_Exercise_. Look through the listing and report every line that has "check" in it.

_Source data_.
▼▼▼

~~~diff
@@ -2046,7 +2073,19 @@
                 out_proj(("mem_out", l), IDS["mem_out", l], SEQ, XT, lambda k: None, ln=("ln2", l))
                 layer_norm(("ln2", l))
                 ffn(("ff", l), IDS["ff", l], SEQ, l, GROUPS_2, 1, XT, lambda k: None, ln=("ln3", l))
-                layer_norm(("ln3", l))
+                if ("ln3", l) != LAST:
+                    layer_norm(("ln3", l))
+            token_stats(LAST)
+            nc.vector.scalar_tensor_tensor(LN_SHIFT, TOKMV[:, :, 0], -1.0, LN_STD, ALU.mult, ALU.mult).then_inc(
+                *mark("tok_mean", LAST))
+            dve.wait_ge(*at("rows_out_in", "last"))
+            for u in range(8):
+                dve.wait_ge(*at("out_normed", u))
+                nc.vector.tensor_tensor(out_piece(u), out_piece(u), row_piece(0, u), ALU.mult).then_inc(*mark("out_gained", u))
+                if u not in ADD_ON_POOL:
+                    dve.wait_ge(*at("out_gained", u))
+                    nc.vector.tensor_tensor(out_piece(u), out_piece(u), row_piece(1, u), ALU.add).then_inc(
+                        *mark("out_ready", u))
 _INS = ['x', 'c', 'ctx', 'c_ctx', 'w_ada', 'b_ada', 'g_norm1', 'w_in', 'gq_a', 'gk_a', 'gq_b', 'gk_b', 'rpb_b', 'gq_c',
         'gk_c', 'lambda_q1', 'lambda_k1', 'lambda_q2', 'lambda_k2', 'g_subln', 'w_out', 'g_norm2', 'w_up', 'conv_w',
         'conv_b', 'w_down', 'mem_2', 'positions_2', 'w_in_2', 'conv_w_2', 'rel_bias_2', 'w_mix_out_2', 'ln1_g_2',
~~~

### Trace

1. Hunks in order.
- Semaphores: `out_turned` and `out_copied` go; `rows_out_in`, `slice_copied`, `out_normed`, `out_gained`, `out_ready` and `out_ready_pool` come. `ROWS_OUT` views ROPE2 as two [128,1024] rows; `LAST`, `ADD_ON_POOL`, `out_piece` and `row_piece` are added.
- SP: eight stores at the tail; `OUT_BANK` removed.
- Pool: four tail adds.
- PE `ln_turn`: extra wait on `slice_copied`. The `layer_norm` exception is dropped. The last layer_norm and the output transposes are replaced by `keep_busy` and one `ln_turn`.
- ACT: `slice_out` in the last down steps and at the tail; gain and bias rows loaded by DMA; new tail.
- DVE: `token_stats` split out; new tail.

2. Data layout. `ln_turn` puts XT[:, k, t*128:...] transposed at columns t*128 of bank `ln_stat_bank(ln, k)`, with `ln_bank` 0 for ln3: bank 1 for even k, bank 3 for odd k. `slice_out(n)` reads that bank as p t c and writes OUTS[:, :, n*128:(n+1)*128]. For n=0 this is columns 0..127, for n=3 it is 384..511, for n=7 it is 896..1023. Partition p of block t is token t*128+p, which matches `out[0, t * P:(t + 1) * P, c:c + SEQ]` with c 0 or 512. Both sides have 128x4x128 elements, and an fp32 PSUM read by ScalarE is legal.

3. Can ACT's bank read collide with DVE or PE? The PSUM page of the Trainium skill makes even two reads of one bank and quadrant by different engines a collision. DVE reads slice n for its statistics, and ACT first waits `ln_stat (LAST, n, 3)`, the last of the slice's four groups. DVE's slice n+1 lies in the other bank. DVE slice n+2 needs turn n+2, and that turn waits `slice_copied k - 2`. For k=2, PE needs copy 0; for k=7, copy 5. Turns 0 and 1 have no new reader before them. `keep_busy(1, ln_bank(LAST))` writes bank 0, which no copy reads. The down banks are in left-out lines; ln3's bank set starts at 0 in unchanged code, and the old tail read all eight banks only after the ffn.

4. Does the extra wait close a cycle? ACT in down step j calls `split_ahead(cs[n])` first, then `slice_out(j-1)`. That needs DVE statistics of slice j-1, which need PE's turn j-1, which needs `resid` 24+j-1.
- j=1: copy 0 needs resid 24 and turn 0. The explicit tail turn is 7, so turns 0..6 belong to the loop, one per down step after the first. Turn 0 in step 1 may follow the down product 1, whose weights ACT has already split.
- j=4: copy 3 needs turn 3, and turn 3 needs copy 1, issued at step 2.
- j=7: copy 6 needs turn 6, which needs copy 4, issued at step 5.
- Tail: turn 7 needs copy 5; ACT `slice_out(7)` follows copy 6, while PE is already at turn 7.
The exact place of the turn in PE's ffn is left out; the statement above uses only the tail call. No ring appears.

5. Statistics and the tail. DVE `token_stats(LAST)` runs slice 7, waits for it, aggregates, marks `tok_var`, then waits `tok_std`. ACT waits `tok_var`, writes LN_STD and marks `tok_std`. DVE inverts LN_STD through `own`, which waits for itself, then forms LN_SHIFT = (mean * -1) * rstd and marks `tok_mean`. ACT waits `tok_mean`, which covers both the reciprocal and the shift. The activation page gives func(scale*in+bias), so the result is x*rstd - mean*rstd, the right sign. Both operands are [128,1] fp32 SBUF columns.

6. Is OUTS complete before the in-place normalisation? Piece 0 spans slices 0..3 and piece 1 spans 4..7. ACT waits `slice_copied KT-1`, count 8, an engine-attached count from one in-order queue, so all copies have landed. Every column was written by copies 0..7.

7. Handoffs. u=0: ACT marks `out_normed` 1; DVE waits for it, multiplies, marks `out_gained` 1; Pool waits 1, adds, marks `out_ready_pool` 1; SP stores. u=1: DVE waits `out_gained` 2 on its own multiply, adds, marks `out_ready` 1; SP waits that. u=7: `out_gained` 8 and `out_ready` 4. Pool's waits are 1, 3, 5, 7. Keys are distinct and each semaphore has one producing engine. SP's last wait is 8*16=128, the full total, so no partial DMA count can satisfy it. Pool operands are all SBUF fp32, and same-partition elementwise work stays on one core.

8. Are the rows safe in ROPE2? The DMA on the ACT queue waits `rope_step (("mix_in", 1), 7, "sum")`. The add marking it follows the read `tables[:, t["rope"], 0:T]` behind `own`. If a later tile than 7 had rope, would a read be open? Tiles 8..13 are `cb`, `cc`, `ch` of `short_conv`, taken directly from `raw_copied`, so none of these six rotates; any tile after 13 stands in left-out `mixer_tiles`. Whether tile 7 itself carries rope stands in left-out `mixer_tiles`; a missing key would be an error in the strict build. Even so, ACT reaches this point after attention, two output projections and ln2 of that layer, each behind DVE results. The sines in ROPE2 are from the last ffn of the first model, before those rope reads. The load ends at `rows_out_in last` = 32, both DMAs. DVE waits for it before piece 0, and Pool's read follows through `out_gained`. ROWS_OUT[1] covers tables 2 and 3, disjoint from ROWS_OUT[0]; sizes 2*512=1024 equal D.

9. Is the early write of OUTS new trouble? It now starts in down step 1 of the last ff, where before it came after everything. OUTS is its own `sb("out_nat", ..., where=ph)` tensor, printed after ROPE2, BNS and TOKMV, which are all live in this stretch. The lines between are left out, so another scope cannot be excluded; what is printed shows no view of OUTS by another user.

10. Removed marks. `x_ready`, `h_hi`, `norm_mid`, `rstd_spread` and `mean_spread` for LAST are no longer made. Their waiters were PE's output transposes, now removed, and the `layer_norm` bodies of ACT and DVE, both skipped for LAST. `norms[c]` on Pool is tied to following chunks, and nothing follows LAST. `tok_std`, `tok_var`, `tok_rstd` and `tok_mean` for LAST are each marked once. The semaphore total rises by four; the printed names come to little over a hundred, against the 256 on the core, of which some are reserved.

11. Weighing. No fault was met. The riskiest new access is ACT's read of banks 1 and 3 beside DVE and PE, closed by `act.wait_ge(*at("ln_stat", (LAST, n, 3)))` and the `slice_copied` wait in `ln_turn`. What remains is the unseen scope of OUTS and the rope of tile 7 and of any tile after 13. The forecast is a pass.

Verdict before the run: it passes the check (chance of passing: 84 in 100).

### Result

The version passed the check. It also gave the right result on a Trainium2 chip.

▲▲▲

_Final answer_.
Verdict before the run: it passes the check (chance of passing: 84 in 100).
The version passed the check. It also gave the right result on a Trainium2 chip.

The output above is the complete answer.